*** Source data ***
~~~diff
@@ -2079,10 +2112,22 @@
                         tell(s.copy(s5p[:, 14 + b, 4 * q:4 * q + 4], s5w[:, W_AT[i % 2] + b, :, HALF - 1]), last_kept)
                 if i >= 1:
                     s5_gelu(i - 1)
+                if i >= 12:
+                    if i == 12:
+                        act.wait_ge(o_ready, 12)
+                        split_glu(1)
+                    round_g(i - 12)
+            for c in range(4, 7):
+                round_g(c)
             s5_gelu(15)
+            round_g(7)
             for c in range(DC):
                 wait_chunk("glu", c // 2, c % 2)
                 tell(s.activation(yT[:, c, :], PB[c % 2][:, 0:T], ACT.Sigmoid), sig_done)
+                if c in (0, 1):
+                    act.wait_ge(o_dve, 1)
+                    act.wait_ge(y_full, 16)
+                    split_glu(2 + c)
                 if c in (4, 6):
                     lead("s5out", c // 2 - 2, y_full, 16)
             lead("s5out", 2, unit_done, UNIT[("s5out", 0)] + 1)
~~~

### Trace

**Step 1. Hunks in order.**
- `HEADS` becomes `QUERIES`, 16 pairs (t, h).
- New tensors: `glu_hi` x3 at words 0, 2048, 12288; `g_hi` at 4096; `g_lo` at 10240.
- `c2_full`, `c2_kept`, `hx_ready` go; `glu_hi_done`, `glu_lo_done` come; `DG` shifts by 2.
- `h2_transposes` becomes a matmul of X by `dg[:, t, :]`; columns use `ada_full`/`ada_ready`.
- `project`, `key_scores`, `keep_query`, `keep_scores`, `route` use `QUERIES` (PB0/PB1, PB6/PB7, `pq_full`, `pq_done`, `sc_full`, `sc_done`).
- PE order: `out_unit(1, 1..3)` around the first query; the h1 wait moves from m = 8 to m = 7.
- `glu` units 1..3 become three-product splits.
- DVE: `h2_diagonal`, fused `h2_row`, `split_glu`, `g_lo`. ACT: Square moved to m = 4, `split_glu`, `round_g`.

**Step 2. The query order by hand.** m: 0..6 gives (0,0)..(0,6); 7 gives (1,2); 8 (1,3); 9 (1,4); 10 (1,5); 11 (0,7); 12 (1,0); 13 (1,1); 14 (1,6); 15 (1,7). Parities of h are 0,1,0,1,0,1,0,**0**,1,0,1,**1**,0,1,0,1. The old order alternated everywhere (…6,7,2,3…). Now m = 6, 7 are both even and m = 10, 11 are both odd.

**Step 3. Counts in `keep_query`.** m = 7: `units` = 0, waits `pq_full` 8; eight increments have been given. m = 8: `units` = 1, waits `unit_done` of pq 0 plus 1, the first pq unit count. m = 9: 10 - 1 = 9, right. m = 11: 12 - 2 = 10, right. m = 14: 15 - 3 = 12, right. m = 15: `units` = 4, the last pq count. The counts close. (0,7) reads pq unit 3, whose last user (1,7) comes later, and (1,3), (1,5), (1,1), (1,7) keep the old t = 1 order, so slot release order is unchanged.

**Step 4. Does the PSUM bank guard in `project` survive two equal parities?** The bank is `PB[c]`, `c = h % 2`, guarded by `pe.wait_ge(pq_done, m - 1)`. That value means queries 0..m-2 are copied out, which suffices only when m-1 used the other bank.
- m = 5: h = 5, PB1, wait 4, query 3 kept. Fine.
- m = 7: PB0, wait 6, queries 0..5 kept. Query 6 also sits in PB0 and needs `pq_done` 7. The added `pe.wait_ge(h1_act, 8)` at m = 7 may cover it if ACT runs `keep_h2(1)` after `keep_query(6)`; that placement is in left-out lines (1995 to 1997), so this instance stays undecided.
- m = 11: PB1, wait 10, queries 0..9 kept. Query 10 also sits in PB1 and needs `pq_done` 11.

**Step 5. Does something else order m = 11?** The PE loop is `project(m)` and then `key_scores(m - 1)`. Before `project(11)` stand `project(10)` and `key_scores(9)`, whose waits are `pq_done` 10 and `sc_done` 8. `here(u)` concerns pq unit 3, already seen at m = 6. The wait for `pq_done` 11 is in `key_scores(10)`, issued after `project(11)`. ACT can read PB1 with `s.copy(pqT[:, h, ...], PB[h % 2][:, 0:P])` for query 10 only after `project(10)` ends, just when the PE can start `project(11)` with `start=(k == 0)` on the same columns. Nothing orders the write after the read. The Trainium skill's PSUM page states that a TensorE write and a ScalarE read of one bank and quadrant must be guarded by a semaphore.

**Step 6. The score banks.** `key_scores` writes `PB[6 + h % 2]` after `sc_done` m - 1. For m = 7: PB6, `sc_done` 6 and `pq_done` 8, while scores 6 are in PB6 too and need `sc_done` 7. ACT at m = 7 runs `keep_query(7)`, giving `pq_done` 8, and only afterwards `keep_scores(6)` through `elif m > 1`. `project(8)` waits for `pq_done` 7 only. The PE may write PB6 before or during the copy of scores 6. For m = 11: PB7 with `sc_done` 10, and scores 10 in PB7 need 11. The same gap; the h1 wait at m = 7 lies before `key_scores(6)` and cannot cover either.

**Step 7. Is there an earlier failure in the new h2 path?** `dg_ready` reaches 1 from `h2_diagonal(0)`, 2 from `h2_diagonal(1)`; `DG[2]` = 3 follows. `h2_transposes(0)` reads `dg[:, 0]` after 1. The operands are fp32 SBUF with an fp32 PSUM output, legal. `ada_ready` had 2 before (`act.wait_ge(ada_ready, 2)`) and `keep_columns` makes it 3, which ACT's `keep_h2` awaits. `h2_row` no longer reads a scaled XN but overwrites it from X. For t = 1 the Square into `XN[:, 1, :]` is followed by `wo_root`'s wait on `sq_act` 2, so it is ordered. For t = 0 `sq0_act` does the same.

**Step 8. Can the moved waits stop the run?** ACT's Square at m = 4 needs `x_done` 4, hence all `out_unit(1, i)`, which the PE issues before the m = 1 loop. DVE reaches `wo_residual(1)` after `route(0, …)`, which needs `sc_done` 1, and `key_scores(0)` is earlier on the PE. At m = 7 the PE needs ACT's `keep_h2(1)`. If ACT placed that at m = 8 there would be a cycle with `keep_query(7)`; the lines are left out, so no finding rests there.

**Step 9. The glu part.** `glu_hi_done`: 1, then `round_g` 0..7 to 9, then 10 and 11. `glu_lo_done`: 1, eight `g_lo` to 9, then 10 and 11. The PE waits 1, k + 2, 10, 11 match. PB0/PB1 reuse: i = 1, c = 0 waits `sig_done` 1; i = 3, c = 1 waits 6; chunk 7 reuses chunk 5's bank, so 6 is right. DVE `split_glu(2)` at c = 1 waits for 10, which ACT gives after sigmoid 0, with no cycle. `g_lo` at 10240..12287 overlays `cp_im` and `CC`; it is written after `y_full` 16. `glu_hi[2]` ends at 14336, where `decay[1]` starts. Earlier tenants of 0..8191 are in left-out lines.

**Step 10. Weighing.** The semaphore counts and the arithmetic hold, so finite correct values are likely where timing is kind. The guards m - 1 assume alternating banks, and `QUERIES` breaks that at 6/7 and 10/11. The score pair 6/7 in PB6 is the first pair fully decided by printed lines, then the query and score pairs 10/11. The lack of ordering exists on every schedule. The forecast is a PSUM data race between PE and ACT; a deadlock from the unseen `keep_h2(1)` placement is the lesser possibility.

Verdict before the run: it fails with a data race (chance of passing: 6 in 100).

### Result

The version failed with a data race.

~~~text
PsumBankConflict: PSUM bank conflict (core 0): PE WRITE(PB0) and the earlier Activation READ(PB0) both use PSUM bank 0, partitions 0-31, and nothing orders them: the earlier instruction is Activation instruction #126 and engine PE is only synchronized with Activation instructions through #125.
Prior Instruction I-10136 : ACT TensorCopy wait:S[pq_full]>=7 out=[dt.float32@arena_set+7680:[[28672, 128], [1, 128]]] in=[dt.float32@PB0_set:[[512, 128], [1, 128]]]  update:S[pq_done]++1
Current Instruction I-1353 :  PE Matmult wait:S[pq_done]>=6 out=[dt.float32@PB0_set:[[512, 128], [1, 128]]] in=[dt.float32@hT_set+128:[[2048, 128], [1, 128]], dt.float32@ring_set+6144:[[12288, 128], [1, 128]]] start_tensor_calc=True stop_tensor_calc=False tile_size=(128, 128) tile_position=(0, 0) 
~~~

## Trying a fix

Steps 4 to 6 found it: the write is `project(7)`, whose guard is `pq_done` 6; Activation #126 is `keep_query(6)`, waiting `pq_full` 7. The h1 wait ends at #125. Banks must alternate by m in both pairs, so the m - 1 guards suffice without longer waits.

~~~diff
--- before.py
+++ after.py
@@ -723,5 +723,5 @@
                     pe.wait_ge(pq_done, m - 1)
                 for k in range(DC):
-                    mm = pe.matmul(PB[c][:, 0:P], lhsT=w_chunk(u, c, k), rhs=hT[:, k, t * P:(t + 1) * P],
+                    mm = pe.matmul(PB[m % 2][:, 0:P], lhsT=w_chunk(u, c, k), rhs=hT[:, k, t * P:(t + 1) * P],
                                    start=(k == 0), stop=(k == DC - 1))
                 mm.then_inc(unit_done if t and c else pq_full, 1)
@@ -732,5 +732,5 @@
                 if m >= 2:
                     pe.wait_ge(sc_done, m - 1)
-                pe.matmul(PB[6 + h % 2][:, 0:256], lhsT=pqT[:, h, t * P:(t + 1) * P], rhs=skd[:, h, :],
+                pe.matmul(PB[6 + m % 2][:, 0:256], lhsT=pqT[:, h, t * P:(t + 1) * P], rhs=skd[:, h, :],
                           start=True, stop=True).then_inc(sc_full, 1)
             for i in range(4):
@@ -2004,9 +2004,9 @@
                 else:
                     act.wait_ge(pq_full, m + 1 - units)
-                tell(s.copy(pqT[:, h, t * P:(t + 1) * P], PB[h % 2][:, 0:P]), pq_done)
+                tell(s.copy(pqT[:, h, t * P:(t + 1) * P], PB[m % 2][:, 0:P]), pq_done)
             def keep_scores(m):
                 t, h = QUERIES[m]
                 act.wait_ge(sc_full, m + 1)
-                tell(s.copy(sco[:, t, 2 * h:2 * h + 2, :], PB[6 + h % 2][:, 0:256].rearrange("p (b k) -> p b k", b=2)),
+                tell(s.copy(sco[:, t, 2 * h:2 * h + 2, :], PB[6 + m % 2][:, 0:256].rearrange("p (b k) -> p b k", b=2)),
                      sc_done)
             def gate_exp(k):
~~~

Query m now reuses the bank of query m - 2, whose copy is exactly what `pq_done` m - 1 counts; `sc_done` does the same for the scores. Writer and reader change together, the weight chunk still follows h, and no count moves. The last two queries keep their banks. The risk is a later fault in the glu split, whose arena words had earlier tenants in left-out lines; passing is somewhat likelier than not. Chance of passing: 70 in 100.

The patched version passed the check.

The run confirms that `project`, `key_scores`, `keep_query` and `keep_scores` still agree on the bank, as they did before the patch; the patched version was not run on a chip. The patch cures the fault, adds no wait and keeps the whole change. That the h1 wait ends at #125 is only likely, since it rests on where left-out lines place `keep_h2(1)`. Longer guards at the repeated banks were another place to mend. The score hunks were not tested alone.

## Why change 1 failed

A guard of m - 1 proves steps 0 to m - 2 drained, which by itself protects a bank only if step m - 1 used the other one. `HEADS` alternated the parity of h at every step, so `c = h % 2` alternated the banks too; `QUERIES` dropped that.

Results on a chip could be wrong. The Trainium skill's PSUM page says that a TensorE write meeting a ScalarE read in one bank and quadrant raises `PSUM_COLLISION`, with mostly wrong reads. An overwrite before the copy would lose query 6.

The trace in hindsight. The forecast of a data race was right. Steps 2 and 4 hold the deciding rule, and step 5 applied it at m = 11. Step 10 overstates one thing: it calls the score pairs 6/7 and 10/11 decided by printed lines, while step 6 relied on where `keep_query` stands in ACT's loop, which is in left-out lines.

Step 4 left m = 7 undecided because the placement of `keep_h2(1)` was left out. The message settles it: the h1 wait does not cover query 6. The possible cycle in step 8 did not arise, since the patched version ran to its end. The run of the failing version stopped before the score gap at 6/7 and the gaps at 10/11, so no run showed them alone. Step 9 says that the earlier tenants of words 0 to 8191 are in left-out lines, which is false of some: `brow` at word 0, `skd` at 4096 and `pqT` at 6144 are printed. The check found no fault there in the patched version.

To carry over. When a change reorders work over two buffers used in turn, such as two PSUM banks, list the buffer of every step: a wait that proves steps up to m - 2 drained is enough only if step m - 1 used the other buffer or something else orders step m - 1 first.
*** End of Source data ***
**Task details:**
Up to and including the line that holds "are both odd.", reproduce the records above exactly from their first line, and give nothing else.

**Task solution:**
~~~diff
@@ -2079,10 +2112,22 @@
                         tell(s.copy(s5p[:, 14 + b, 4 * q:4 * q + 4], s5w[:, W_AT[i % 2] + b, :, HALF - 1]), last_kept)
                 if i >= 1:
                     s5_gelu(i - 1)
+                if i >= 12:
+                    if i == 12:
+                        act.wait_ge(o_ready, 12)
+                        split_glu(1)
+                    round_g(i - 12)
+            for c in range(4, 7):
+                round_g(c)
             s5_gelu(15)
+            round_g(7)
             for c in range(DC):
                 wait_chunk("glu", c // 2, c % 2)
                 tell(s.activation(yT[:, c, :], PB[c % 2][:, 0:T], ACT.Sigmoid), sig_done)
+                if c in (0, 1):
+                    act.wait_ge(o_dve, 1)
+                    act.wait_ge(y_full, 16)
+                    split_glu(2 + c)
                 if c in (4, 6):
                     lead("s5out", c // 2 - 2, y_full, 16)
             lead("s5out", 2, unit_done, UNIT[("s5out", 0)] + 1)
~~~

### Trace

**Step 1. Hunks in order.**
- `HEADS` becomes `QUERIES`, 16 pairs (t, h).
- New tensors: `glu_hi` x3 at words 0, 2048, 12288; `g_hi` at 4096; `g_lo` at 10240.
- `c2_full`, `c2_kept`, `hx_ready` go; `glu_hi_done`, `glu_lo_done` come; `DG` shifts by 2.
- `h2_transposes` becomes a matmul of X by `dg[:, t, :]`; columns use `ada_full`/`ada_ready`.
- `project`, `key_scores`, `keep_query`, `keep_scores`, `route` use `QUERIES` (PB0/PB1, PB6/PB7, `pq_full`, `pq_done`, `sc_full`, `sc_done`).
- PE order: `out_unit(1, 1..3)` around the first query; the h1 wait moves from m = 8 to m = 7.
- `glu` units 1..3 become three-product splits.
- DVE: `h2_diagonal`, fused `h2_row`, `split_glu`, `g_lo`. ACT: Square moved to m = 4, `split_glu`, `round_g`.

**Step 2. The query order by hand.** m: 0..6 gives (0,0)..(0,6); 7 gives (1,2); 8 (1,3); 9 (1,4); 10 (1,5); 11 (0,7); 12 (1,0); 13 (1,1); 14 (1,6); 15 (1,7). Parities of h are 0,1,0,1,0,1,0,**0**,1,0,1,**1**,0,1,0,1. The old order alternated everywhere (…6,7,2,3…). Now m = 6, 7 are both even and m = 10, 11 are both odd.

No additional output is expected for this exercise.